Records from a collection:

*** Block opens ***

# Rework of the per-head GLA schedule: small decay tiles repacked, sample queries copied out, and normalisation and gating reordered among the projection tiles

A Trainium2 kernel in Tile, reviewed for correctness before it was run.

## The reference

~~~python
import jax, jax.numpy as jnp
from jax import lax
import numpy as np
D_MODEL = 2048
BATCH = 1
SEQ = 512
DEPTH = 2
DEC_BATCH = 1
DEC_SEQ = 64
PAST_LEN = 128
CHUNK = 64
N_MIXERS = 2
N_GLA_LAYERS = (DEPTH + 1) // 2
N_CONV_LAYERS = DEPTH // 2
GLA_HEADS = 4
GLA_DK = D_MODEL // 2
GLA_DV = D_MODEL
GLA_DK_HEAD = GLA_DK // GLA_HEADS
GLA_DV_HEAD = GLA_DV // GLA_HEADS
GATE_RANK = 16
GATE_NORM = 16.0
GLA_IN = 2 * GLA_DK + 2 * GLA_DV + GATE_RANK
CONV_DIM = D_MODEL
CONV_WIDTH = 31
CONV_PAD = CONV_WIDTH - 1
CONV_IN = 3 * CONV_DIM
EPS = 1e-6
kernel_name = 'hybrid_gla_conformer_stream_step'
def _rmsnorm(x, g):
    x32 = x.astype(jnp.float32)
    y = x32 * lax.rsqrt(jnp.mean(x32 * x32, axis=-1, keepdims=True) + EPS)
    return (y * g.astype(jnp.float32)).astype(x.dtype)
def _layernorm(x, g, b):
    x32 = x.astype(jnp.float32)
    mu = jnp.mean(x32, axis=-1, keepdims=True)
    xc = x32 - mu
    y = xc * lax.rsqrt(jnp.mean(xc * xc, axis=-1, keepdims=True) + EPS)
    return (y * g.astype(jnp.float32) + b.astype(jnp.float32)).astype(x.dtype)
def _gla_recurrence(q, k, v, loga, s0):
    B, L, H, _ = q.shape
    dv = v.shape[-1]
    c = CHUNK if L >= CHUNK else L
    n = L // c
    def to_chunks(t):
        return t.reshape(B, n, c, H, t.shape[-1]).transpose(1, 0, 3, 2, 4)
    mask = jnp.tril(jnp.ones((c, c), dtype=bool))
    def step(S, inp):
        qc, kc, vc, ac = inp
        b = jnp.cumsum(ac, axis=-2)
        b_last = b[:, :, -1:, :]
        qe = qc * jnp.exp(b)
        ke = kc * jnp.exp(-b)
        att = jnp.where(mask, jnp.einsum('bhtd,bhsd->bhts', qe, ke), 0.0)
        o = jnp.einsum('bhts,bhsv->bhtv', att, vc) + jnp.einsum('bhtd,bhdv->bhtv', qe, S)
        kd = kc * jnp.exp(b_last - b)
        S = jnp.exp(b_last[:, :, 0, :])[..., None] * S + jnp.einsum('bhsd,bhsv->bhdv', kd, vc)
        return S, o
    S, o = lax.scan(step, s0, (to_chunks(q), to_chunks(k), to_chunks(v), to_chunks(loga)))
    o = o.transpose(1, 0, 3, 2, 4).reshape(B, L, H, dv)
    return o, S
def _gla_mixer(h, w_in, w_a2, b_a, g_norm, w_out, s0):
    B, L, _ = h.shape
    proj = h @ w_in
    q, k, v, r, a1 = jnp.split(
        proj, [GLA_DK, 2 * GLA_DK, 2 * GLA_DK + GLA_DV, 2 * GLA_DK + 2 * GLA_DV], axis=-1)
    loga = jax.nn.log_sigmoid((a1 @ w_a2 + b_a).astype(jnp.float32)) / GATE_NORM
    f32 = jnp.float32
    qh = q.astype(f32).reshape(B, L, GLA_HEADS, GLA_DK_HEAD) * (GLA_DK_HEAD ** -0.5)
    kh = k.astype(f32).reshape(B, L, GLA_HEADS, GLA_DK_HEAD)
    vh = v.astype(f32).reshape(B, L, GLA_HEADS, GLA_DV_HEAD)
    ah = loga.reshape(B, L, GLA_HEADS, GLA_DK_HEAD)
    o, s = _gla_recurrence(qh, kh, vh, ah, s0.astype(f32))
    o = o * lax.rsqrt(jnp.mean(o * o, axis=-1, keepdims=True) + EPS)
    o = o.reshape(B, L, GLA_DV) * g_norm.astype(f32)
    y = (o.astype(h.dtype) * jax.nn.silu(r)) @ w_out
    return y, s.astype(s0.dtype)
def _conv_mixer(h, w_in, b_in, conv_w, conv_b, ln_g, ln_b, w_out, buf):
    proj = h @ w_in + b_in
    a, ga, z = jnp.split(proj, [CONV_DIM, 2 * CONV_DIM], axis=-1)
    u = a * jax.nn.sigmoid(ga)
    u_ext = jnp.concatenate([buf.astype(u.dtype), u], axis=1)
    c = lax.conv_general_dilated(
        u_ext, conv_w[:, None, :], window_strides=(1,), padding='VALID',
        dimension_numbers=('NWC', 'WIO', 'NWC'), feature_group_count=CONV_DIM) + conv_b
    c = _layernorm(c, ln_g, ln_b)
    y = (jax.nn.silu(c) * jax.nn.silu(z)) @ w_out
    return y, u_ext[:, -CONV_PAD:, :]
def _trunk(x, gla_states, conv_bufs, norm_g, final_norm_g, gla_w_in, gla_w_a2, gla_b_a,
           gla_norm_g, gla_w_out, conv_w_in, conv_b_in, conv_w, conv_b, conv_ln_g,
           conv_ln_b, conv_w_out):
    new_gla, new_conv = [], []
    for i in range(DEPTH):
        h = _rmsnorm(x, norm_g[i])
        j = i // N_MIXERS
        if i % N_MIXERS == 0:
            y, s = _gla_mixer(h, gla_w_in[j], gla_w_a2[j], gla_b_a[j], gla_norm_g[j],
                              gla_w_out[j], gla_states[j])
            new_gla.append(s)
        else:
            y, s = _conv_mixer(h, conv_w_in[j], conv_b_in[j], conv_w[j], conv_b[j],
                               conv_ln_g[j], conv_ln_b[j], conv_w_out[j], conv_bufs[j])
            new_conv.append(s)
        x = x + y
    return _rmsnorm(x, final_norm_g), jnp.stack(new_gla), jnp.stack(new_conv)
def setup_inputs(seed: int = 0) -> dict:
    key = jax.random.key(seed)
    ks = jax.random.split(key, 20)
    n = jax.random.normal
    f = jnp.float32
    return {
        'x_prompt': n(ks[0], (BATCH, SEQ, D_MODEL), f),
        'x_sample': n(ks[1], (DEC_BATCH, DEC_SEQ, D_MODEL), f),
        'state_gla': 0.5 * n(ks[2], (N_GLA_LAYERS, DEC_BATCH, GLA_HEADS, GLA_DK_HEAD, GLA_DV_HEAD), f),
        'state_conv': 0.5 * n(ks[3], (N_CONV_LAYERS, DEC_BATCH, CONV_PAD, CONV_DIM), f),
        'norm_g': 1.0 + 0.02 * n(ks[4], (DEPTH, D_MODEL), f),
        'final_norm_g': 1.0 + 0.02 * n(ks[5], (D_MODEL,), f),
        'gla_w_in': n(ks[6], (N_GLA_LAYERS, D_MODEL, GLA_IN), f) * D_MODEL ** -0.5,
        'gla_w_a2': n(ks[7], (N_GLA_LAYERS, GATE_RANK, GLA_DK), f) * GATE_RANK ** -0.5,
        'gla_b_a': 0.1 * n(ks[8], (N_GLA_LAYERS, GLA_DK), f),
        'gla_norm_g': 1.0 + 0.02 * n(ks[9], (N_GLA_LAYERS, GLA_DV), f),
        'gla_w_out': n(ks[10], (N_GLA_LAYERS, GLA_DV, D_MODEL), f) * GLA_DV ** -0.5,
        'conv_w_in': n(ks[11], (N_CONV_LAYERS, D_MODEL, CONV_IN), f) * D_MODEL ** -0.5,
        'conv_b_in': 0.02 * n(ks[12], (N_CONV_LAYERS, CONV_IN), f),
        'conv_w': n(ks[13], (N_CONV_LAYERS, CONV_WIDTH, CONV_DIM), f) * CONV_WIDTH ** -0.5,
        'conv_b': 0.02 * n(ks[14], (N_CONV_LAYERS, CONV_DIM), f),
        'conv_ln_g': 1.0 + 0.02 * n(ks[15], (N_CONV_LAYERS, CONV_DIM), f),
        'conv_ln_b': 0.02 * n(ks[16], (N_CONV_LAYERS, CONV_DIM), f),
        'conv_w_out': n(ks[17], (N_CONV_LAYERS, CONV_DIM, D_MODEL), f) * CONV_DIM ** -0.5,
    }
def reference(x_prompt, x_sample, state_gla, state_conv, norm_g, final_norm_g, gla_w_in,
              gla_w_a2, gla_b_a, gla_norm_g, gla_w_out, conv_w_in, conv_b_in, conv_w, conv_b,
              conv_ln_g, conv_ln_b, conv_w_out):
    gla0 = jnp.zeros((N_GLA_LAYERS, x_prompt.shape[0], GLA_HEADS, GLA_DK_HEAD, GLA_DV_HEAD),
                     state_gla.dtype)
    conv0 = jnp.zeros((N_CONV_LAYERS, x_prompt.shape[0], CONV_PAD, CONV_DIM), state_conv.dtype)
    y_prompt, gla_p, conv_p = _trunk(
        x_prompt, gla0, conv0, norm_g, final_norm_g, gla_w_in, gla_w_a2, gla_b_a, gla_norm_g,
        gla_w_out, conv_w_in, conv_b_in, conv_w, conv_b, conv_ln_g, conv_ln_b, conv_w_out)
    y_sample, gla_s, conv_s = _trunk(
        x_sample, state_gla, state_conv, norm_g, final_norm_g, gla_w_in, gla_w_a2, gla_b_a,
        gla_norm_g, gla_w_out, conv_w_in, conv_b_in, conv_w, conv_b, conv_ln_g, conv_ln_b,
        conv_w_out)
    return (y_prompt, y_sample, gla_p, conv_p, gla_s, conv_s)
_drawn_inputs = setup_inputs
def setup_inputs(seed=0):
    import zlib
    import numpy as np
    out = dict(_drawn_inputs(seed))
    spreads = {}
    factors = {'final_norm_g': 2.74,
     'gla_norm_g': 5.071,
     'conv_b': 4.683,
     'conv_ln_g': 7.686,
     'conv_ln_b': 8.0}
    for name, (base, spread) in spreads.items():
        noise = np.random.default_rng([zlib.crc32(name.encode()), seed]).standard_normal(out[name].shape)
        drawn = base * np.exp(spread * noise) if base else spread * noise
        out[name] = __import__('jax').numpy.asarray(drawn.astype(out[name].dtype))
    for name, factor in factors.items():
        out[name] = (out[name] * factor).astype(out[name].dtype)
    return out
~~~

*** Block closes ***

## What is required:
In the entries above, find each line with "keepdims" and copy it.

## Exercise solution:
    y = x32 * lax.rsqrt(jnp.mean(x32 * x32, axis=-1, keepdims=True) + EPS)
    mu = jnp.mean(x32, axis=-1, keepdims=True)
    y = xc * lax.rsqrt(jnp.mean(xc * xc, axis=-1, keepdims=True) + EPS)
    o = o * lax.rsqrt(jnp.mean(o * o, axis=-1, keepdims=True) + EPS)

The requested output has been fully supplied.